=== GIVEN ENTRIES ===

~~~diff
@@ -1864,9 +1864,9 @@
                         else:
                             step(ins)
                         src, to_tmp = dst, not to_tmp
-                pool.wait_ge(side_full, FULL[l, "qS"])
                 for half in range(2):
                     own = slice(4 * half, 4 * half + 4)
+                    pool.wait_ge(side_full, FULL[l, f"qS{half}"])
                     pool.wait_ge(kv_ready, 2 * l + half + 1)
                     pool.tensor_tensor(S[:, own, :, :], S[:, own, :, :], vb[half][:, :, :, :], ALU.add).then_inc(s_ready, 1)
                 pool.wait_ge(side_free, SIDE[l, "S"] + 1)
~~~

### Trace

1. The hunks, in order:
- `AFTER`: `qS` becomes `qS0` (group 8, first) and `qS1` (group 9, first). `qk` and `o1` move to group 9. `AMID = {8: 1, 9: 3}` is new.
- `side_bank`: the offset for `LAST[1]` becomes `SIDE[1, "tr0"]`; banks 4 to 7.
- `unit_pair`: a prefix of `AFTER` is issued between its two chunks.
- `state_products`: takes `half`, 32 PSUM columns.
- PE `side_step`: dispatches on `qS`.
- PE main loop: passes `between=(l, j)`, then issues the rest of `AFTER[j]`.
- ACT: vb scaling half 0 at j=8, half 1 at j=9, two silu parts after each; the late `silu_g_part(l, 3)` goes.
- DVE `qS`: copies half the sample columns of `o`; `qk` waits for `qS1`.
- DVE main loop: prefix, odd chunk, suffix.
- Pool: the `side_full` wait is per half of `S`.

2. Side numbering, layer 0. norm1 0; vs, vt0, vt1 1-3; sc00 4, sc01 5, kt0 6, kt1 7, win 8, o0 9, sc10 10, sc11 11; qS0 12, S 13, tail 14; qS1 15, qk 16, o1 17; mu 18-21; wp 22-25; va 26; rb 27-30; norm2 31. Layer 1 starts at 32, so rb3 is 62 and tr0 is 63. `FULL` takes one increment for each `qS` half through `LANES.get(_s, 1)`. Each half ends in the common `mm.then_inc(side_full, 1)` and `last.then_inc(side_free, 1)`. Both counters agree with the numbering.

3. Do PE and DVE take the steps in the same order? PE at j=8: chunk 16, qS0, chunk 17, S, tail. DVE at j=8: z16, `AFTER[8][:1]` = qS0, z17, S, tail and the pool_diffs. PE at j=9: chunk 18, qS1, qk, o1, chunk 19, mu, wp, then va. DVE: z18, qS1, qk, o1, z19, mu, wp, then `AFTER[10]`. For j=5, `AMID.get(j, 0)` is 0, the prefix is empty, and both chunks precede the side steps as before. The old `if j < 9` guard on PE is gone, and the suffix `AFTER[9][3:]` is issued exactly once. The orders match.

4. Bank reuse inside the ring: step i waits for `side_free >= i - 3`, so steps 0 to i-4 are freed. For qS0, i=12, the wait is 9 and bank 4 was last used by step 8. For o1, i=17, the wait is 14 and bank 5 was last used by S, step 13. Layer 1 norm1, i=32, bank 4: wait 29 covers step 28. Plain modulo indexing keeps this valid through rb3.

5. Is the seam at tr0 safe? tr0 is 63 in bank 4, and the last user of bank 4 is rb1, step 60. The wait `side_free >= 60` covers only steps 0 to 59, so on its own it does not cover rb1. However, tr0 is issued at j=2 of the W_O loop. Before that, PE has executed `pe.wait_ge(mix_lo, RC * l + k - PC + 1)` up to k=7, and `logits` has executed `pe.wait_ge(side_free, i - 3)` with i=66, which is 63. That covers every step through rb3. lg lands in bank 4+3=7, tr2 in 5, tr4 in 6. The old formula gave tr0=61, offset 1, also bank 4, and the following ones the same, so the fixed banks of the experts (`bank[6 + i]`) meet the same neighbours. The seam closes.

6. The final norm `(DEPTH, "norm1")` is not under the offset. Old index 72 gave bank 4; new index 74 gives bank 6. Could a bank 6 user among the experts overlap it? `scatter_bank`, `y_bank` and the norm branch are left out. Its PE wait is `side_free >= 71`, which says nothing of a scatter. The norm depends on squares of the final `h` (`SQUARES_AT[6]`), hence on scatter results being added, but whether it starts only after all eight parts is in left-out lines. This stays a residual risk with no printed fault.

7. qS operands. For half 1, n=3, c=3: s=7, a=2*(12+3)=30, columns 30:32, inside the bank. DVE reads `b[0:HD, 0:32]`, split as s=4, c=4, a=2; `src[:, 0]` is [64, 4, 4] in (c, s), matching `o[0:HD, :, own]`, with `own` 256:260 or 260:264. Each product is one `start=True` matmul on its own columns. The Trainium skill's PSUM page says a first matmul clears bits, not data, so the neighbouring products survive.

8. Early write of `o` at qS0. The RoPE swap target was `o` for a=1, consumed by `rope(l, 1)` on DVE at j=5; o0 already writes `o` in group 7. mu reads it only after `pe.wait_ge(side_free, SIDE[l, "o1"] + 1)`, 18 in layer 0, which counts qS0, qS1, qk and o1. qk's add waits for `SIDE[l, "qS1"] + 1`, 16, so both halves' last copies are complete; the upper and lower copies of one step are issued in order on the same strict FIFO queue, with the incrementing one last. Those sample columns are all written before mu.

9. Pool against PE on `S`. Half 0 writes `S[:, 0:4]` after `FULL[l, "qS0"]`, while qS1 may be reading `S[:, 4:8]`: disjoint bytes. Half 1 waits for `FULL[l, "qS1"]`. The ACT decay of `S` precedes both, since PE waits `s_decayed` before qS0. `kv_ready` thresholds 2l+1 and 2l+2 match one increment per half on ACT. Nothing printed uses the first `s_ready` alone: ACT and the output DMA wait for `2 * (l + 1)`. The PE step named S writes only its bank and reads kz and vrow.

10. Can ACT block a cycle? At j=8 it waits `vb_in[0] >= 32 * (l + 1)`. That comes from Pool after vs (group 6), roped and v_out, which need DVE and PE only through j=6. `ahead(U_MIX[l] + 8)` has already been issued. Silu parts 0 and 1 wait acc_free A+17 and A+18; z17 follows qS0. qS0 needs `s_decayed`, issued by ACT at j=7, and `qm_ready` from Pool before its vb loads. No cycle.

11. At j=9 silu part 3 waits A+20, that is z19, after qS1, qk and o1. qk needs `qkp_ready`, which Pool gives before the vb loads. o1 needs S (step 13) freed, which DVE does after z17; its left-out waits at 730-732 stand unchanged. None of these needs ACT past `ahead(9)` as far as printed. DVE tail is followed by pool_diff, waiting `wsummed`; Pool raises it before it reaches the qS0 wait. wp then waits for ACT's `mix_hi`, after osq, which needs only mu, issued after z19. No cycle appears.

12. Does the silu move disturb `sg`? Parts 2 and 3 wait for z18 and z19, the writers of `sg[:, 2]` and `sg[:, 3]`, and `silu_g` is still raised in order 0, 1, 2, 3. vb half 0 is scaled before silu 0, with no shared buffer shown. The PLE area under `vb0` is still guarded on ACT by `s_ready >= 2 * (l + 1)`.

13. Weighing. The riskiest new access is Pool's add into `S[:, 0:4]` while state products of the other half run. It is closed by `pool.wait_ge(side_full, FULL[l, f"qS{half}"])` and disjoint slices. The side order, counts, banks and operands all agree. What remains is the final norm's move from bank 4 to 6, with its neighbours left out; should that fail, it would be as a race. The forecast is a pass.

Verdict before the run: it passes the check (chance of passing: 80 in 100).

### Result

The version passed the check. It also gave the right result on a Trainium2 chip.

===

TASK DETAILS: Above are records; repeat only the lines starting at the line with "copies half the" and ending at the line with "- Pool: the", exactly as they appear, both included.

WRITTEN SOLUTION:
- DVE `qS`: copies half the sample columns of `o`; `qk` waits for `qS1`.
- DVE main loop: prefix, odd chunk, suffix.
- Pool: the `side_full` wait is per half of `S`.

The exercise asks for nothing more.